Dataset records
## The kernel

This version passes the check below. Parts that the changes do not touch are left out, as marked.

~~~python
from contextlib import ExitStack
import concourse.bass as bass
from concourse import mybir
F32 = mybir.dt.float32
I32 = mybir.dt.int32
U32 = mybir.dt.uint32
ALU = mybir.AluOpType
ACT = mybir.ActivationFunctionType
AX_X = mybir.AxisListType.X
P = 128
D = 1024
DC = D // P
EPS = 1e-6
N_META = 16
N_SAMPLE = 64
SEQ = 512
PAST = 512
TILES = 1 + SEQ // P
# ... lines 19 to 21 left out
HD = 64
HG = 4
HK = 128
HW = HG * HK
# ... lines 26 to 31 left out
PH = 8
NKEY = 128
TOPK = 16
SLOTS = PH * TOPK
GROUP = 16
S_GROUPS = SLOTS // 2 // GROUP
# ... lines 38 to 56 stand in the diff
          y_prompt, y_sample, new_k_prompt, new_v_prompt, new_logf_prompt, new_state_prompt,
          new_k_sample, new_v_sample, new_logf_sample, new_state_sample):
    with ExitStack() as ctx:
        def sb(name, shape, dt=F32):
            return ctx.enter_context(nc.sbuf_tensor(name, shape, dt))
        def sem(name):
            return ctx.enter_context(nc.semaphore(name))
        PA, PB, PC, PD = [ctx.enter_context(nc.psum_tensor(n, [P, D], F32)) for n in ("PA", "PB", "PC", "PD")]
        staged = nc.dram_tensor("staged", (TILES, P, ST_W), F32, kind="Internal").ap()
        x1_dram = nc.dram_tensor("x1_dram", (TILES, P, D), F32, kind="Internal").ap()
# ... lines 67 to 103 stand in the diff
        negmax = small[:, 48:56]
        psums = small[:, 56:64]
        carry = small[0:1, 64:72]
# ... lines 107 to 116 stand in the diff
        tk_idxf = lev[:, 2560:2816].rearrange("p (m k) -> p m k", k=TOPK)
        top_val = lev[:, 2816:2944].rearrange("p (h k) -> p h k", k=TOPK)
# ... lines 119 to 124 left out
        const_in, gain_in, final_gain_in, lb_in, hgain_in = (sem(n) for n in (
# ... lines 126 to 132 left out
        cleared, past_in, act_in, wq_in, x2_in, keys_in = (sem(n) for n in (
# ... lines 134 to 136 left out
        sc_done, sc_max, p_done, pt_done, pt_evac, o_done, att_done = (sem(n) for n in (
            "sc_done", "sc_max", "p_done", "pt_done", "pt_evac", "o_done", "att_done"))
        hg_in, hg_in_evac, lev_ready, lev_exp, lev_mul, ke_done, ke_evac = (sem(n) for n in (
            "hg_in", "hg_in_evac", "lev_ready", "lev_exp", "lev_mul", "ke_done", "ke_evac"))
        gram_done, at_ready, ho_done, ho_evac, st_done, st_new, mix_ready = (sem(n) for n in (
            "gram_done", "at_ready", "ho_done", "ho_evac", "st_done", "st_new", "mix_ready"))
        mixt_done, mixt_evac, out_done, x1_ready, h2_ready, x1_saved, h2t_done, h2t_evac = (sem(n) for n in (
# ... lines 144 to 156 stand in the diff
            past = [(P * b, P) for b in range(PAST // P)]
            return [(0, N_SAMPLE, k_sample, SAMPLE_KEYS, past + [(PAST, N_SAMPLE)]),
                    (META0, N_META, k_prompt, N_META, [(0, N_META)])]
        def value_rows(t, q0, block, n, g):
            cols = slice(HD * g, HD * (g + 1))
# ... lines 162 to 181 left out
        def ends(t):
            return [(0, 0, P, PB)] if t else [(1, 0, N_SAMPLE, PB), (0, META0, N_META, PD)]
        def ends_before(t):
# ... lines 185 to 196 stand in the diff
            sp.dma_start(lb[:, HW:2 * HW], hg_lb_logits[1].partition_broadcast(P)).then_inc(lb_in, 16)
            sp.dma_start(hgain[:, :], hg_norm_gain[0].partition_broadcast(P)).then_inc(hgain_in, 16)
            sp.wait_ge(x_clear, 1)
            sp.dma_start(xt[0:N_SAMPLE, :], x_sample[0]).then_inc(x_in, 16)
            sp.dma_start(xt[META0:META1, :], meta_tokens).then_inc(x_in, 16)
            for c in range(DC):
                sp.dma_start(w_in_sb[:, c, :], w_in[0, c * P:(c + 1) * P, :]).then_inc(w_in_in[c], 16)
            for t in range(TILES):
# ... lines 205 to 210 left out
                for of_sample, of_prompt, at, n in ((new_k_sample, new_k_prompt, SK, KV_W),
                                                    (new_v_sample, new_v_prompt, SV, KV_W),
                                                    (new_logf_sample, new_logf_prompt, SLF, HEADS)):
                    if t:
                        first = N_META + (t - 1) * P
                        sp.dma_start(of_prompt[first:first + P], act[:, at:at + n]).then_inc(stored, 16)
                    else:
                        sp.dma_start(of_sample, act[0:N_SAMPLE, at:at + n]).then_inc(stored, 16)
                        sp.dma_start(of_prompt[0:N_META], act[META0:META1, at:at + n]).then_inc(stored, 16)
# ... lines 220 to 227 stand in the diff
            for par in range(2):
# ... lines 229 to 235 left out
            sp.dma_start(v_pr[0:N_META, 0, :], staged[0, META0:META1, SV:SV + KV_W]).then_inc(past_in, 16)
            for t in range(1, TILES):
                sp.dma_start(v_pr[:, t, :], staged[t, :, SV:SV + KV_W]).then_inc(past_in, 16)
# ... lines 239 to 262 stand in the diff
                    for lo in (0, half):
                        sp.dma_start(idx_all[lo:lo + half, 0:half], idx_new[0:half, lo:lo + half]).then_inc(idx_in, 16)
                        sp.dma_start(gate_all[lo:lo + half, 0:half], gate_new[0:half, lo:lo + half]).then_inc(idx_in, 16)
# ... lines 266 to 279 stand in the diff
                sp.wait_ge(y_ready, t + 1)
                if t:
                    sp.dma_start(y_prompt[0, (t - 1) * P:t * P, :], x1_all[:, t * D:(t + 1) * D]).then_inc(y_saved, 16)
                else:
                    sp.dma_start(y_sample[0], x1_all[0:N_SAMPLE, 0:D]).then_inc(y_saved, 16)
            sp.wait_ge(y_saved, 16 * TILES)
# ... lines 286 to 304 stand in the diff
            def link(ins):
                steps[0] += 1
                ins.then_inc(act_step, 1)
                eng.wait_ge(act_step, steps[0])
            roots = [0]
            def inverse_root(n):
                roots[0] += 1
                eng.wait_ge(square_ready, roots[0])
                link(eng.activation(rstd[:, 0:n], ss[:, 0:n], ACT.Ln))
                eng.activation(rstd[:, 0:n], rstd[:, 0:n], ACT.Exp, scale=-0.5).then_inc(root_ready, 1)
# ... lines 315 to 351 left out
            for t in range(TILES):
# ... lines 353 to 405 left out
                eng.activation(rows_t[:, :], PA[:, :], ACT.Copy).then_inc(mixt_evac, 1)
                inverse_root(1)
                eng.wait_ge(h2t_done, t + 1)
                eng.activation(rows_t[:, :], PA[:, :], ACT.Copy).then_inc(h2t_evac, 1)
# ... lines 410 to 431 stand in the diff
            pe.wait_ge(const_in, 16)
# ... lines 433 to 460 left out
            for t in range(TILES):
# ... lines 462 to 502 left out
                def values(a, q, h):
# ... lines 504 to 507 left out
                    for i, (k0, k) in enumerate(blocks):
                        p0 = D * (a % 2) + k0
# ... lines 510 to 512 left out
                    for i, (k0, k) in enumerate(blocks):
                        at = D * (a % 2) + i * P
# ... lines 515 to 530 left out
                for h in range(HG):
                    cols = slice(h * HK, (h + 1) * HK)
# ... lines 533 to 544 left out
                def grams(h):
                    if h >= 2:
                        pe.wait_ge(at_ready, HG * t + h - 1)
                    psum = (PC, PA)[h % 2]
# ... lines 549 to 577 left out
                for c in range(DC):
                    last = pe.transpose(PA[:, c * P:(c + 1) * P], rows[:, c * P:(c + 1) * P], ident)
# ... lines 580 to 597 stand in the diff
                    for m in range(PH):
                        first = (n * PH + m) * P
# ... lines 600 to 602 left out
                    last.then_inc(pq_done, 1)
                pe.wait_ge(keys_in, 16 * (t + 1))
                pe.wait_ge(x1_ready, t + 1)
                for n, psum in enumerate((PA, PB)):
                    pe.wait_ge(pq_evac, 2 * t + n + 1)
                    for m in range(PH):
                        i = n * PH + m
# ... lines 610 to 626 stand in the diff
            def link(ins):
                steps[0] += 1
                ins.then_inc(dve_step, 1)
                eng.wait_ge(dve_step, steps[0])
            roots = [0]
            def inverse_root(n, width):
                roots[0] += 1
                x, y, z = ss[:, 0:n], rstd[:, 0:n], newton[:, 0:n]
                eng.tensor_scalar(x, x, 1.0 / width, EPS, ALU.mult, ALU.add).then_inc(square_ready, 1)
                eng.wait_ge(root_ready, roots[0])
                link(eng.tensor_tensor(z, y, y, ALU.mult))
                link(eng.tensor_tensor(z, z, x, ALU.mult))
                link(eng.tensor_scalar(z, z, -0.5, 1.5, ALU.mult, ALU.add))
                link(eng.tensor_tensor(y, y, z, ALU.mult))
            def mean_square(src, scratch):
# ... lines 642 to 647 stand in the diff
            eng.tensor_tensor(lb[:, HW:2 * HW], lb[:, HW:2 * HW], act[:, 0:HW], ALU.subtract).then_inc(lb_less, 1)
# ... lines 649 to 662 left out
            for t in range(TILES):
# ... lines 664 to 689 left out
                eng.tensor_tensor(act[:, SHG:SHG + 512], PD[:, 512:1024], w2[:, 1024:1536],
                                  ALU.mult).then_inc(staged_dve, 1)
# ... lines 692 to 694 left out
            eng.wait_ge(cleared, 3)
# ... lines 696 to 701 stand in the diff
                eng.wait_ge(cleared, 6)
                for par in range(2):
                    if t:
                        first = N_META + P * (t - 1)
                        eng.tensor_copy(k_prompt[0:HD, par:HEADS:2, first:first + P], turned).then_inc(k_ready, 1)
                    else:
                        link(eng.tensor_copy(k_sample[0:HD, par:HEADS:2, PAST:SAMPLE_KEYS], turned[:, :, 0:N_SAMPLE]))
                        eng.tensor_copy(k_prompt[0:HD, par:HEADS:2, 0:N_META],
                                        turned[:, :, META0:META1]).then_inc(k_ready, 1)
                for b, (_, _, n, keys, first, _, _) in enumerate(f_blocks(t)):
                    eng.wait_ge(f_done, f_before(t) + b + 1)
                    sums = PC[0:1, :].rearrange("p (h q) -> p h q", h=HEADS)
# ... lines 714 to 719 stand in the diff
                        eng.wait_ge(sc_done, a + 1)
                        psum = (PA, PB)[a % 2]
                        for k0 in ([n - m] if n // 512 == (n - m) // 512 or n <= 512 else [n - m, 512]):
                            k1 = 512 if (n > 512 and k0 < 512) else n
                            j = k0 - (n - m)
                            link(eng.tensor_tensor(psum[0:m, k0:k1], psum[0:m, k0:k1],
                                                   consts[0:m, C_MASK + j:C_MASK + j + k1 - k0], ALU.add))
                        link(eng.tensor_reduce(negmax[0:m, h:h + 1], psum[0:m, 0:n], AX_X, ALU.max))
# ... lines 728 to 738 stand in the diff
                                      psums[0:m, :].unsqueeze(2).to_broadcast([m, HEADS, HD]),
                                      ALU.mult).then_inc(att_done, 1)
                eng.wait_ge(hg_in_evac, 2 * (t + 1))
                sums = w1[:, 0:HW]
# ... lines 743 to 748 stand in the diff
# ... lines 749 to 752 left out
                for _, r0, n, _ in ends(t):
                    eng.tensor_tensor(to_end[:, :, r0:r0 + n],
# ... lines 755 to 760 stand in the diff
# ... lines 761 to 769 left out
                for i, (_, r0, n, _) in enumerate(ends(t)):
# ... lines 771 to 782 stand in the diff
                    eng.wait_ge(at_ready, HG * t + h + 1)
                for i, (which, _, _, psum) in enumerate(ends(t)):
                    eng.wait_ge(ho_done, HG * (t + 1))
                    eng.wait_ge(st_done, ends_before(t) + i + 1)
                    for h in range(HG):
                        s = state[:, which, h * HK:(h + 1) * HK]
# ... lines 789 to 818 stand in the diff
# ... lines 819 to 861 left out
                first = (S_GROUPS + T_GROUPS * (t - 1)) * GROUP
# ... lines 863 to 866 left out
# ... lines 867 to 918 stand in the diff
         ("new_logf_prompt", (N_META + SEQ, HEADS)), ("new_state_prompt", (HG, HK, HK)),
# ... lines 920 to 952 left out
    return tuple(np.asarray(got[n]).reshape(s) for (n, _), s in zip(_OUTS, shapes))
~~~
---
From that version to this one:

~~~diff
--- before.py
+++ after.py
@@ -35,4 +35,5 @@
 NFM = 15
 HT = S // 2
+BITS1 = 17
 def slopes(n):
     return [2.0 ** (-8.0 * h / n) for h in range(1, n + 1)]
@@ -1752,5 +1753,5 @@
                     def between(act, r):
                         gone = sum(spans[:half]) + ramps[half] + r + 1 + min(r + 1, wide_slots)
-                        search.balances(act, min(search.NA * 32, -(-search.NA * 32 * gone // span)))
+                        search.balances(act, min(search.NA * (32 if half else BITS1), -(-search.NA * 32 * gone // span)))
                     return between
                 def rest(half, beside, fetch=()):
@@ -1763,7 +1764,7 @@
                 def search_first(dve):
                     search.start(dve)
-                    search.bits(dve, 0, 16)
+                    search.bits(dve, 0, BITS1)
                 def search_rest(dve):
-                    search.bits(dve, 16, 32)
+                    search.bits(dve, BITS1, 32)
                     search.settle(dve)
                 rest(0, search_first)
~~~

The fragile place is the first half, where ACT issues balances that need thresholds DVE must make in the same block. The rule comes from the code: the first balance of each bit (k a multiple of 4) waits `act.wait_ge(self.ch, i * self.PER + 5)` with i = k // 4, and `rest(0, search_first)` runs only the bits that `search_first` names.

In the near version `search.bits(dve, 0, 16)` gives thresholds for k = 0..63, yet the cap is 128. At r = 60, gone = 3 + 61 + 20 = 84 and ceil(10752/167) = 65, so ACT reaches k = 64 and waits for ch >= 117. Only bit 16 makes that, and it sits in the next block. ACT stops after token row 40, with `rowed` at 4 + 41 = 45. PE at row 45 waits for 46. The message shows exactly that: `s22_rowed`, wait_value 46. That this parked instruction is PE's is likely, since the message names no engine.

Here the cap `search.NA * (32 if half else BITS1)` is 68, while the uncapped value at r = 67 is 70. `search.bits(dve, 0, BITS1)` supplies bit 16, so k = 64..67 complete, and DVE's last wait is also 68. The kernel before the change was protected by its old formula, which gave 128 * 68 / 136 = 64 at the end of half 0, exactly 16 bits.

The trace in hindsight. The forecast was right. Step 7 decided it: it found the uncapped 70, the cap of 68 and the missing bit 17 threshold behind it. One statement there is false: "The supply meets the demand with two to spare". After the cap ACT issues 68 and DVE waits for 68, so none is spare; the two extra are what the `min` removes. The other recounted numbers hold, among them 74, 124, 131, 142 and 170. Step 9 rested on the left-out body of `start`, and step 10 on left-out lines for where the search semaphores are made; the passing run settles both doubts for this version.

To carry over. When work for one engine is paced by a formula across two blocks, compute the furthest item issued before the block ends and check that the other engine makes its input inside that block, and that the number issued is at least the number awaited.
...
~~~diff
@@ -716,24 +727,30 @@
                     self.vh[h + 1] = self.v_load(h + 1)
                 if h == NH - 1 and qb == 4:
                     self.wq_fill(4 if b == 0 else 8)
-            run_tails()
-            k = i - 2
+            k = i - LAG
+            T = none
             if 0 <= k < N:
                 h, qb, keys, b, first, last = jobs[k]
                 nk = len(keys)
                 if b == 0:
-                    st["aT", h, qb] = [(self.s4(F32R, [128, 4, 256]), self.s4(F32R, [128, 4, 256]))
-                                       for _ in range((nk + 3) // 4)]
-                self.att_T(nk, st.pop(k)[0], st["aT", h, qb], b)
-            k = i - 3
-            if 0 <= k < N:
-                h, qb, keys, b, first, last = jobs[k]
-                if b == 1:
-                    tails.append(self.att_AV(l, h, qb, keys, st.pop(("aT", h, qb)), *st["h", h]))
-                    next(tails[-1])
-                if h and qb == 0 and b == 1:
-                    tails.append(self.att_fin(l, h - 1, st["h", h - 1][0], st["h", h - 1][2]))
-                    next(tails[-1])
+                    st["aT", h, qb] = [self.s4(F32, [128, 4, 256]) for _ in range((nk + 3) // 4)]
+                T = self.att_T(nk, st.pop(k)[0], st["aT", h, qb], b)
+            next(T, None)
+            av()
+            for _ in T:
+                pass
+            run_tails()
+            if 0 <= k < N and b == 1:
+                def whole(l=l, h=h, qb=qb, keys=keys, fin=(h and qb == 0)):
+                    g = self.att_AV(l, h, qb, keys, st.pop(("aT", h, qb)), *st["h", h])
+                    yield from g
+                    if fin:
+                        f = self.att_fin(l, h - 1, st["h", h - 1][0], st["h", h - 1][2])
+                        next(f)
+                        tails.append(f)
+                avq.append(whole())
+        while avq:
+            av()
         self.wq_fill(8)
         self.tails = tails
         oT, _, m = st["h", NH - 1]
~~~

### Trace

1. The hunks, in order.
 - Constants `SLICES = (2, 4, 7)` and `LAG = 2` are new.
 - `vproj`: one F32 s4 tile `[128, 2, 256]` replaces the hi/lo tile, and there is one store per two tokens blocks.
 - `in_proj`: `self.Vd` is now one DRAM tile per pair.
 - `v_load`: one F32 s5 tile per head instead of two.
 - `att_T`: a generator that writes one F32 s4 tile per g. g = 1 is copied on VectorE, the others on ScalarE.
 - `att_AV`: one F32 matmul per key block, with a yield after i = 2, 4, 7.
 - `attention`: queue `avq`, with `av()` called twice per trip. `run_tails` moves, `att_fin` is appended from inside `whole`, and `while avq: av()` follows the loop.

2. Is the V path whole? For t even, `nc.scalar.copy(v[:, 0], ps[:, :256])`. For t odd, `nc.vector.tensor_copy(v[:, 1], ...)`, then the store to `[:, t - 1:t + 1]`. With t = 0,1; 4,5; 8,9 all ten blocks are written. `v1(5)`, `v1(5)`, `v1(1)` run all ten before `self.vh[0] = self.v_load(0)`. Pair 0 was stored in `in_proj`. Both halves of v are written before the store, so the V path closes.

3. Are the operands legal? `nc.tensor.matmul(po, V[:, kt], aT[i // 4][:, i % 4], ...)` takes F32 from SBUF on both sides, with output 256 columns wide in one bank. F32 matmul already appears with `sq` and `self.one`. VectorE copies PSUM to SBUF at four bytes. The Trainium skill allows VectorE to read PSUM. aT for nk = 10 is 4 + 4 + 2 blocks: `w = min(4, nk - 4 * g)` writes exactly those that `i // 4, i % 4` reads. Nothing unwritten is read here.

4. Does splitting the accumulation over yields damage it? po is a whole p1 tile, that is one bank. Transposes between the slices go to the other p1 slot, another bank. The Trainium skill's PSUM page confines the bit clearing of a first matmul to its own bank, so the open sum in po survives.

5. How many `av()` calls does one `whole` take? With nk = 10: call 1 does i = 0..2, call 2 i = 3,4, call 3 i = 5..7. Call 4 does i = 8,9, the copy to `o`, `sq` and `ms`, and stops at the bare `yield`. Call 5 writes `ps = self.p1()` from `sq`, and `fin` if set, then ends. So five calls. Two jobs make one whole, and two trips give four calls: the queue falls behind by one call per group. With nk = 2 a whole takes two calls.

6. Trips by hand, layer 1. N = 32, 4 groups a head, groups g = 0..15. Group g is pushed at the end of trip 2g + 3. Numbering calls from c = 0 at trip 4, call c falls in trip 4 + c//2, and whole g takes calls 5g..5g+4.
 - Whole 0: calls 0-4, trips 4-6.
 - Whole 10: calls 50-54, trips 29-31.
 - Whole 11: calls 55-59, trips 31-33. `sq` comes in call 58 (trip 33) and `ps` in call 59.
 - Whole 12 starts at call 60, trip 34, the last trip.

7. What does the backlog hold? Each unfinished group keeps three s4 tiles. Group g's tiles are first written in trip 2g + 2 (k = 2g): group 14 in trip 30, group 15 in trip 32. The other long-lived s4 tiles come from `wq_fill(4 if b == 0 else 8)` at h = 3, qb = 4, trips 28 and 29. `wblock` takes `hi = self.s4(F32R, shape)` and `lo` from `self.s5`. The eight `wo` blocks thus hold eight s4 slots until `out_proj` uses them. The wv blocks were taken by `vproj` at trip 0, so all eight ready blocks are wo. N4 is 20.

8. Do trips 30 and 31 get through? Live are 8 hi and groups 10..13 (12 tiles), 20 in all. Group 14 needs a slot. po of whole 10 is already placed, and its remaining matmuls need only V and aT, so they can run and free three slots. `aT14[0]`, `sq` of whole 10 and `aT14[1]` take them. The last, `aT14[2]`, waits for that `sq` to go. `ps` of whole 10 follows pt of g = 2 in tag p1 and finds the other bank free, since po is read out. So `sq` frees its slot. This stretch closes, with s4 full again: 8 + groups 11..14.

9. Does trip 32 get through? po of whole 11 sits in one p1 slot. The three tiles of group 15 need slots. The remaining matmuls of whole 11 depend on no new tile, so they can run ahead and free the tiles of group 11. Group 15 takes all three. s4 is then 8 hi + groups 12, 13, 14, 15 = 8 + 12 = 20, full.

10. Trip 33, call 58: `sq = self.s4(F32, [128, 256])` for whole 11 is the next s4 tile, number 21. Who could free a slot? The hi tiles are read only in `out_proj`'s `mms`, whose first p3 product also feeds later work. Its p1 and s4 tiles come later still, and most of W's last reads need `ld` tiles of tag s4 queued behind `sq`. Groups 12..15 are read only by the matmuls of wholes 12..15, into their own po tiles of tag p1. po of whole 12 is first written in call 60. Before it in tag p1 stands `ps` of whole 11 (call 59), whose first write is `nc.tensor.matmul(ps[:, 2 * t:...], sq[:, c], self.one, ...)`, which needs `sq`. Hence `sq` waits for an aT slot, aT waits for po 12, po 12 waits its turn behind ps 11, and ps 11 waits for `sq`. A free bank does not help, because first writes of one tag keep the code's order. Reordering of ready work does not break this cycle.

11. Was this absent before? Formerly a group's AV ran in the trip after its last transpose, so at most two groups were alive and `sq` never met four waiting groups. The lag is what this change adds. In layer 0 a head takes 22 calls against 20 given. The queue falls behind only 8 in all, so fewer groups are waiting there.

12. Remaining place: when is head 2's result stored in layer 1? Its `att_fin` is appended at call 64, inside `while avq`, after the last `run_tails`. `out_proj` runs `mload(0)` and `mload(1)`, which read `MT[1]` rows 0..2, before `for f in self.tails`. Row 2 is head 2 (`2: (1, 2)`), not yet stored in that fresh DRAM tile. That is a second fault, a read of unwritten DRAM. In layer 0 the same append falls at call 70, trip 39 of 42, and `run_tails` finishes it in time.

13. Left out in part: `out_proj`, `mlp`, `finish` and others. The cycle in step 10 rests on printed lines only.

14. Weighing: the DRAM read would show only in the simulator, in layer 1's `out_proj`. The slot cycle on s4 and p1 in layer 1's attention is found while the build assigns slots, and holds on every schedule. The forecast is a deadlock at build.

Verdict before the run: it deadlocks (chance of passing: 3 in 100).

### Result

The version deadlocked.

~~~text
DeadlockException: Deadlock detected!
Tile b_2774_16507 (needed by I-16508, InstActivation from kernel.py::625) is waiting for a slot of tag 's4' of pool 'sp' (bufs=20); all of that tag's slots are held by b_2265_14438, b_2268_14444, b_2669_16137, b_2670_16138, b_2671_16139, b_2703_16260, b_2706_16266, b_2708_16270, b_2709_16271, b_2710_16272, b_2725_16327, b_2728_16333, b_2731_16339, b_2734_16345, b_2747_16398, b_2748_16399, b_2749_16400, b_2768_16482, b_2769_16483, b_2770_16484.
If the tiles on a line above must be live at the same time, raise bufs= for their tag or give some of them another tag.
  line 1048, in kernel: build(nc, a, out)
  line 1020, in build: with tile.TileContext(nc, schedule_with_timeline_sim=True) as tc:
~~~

_WHAT THIS TASK INVOLVES_: Your response should be the lines of the entries above that include the string "bufs".

_YOUR SOLUTION_:
Tile b_2774_16507 (needed by I-16508, InstActivation from kernel.py::625) is waiting for a slot of tag 's4' of pool 'sp' (bufs=20); all of that tag's slots are held by b_2265_14438, b_2268_14444, b_2669_16137, b_2670_16138, b_2671_16139, b_2703_16260, b_2706_16266, b_2708_16270, b_2709_16271, b_2710_16272, b_2725_16327, b_2728_16333, b_2731_16339, b_2734_16345, b_2747_16398, b_2748_16399, b_2749_16400, b_2768_16482, b_2769_16483, b_2770_16484.
If the tiles on a line above must be live at the same time, raise bufs= for their tag or give some of them another tag.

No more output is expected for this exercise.